Exercise prompt:
Copy out the first line of the listing and every line after it, exactly, until you have copied the line containing "## The prediction, made".
++++
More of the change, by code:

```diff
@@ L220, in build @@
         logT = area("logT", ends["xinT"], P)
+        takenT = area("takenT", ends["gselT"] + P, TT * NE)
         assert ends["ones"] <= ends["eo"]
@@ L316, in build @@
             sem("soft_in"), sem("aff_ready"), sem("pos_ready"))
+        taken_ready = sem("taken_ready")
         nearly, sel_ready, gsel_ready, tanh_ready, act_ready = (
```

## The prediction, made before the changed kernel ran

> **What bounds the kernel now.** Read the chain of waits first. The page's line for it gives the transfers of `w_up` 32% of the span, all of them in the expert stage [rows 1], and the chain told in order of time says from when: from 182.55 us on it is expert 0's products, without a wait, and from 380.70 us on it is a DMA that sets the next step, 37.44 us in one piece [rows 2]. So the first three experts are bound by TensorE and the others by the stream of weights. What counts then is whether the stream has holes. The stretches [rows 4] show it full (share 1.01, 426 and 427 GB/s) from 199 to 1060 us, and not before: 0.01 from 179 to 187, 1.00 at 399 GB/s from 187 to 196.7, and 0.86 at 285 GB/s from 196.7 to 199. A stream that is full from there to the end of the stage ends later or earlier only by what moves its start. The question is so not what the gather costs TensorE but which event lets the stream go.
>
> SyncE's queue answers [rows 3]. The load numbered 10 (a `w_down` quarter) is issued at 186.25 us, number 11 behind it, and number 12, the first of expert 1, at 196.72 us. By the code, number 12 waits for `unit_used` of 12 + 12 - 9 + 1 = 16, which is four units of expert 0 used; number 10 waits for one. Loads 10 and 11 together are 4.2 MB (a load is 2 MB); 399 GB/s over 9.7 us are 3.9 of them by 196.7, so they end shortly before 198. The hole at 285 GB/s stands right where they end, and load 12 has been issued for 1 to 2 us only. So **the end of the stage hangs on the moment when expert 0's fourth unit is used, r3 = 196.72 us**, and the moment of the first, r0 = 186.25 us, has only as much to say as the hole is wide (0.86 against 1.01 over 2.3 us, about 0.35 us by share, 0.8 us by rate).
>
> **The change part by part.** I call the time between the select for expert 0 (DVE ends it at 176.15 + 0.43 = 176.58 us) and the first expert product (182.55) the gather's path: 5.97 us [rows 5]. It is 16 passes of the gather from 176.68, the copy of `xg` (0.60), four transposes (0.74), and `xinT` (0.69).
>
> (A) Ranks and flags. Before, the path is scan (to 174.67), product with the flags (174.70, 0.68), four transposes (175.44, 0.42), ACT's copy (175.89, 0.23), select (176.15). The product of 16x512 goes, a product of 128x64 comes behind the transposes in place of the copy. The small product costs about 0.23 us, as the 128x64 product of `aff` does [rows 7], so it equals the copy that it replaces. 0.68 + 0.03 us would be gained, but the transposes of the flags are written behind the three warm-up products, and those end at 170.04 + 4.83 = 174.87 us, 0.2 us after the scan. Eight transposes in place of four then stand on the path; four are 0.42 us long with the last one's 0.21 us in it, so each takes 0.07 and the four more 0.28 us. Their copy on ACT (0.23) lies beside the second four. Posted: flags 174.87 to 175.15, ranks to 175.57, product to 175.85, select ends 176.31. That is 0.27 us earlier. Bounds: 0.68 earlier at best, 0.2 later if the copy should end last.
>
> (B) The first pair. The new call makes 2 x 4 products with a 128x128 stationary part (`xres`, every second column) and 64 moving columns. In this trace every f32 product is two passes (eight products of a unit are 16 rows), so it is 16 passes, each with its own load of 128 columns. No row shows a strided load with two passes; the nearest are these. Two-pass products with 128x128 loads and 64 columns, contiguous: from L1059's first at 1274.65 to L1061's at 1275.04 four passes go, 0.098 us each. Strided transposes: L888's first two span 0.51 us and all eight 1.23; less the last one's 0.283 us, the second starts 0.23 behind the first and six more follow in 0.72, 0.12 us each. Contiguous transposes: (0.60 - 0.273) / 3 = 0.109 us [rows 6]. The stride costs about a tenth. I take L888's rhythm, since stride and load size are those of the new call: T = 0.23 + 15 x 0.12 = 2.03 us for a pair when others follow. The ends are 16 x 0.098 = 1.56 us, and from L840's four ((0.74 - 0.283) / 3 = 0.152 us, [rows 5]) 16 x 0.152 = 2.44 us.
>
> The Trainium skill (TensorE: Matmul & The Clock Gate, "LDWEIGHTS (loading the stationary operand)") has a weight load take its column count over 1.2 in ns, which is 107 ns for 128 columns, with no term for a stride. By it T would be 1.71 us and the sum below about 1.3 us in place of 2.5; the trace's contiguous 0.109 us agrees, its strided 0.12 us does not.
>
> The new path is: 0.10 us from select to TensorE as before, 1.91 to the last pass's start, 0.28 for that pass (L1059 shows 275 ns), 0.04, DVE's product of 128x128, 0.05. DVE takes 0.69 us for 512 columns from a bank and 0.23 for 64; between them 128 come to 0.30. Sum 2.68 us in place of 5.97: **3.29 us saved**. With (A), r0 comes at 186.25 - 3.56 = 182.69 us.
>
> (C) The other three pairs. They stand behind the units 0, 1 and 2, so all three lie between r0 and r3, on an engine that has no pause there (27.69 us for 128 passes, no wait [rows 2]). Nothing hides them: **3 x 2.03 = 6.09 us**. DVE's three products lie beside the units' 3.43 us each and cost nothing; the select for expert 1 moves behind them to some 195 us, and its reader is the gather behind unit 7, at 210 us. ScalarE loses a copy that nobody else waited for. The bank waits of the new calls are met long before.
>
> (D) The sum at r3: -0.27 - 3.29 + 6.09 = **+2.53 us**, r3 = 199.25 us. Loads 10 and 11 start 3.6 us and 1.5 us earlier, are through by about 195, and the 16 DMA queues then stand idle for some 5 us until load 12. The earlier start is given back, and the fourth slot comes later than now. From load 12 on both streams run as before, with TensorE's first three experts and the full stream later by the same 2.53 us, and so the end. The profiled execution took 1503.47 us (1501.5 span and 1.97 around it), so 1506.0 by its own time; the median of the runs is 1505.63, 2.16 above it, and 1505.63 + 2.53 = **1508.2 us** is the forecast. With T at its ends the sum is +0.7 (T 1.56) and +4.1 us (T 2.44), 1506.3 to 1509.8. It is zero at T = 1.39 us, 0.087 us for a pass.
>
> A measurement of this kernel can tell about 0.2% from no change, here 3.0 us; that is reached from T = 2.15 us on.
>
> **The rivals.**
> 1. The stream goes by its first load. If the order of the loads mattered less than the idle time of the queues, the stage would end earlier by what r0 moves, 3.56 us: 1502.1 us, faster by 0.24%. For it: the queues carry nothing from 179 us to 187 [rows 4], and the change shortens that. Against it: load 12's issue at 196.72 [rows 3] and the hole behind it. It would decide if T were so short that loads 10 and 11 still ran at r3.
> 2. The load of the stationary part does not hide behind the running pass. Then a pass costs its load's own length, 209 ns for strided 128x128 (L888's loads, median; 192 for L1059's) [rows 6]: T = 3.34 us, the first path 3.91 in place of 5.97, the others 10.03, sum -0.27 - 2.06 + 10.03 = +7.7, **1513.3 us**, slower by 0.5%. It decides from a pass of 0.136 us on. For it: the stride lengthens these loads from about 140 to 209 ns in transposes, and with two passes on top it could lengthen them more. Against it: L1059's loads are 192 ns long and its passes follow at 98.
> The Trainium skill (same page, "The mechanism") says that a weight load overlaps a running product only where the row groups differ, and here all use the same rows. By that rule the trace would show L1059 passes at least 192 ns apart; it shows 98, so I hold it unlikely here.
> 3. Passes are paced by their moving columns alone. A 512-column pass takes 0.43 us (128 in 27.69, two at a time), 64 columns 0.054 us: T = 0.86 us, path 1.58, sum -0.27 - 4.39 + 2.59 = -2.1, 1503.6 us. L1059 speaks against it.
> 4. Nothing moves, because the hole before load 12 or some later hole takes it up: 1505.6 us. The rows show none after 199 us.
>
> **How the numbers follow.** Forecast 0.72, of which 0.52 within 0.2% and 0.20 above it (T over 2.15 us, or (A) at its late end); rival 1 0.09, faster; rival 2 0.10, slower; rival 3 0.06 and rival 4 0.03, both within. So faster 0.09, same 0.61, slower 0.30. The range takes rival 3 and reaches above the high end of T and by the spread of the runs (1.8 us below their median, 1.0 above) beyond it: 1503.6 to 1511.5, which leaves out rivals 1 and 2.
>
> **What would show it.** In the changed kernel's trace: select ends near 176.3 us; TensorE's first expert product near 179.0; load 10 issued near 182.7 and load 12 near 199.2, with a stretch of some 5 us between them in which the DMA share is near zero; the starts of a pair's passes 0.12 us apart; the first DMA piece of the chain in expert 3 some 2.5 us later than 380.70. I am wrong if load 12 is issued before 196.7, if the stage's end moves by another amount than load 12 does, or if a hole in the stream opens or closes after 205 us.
++++
Solved problem:
More of the change, by code:

```diff
@@ L220, in build @@
         logT = area("logT", ends["xinT"], P)
+        takenT = area("takenT", ends["gselT"] + P, TT * NE)
         assert ends["ones"] <= ends["eo"]
@@ L316, in build @@
             sem("soft_in"), sem("aff_ready"), sem("pos_ready"))
+        taken_ready = sem("taken_ready")
         nearly, sel_ready, gsel_ready, tanh_ready, act_ready = (
```

## The prediction, made before the changed kernel ran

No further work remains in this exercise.